◆ **Exercise goal**:
Search the records for the string "pairs", then copy each line where it appears.

═══ Dataset entries

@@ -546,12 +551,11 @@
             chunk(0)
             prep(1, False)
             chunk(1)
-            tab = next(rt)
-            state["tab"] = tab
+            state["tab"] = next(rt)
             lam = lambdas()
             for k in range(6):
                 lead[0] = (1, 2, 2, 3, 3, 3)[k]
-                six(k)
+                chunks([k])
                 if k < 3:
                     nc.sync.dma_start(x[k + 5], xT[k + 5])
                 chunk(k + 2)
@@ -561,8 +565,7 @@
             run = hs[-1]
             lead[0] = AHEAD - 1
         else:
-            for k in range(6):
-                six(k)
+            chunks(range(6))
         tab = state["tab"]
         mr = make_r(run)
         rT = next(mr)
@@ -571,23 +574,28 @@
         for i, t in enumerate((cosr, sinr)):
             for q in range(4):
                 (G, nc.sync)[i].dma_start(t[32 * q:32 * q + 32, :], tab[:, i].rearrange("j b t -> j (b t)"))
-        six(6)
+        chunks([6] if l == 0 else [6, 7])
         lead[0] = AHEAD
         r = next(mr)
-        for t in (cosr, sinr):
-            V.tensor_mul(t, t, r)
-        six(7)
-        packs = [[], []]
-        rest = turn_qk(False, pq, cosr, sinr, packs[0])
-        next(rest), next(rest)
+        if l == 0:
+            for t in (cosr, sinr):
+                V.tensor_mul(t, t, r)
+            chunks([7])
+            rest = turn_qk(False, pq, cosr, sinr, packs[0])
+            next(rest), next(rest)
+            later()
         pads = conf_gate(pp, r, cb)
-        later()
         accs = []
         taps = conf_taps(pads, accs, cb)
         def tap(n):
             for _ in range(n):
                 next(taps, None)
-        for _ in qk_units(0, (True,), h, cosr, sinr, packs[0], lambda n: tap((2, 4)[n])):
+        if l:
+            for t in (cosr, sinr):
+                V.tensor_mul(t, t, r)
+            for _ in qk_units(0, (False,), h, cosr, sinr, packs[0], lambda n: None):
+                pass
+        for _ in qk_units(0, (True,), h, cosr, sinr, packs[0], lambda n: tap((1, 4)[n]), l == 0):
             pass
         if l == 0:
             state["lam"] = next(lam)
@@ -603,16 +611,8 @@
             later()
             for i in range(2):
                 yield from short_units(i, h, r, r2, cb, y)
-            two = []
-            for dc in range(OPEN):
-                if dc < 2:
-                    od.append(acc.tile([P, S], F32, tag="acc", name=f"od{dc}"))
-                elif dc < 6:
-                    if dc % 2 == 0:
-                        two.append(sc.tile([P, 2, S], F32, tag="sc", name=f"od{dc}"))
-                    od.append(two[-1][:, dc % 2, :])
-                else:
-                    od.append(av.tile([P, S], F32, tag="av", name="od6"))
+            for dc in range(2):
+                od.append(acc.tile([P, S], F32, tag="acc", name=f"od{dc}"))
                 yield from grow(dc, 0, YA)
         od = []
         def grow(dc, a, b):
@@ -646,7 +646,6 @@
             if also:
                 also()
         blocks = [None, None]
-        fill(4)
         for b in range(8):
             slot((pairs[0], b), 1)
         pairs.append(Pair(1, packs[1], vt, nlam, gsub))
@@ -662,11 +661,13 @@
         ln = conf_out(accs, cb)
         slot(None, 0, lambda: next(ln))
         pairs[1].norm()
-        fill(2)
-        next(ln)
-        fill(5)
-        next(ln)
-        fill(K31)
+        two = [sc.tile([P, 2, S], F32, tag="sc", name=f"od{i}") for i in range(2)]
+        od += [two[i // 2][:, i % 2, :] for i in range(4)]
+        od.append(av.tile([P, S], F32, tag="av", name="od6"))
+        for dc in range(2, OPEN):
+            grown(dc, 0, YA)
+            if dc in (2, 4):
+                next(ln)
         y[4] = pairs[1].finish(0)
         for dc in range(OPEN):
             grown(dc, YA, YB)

══════

◆ **Answer box**:
             slot((pairs[0], b), 1)
         pairs.append(Pair(1, packs[1], vt, nlam, gsub))
         pairs[1].norm()
         y[4] = pairs[1].finish(0)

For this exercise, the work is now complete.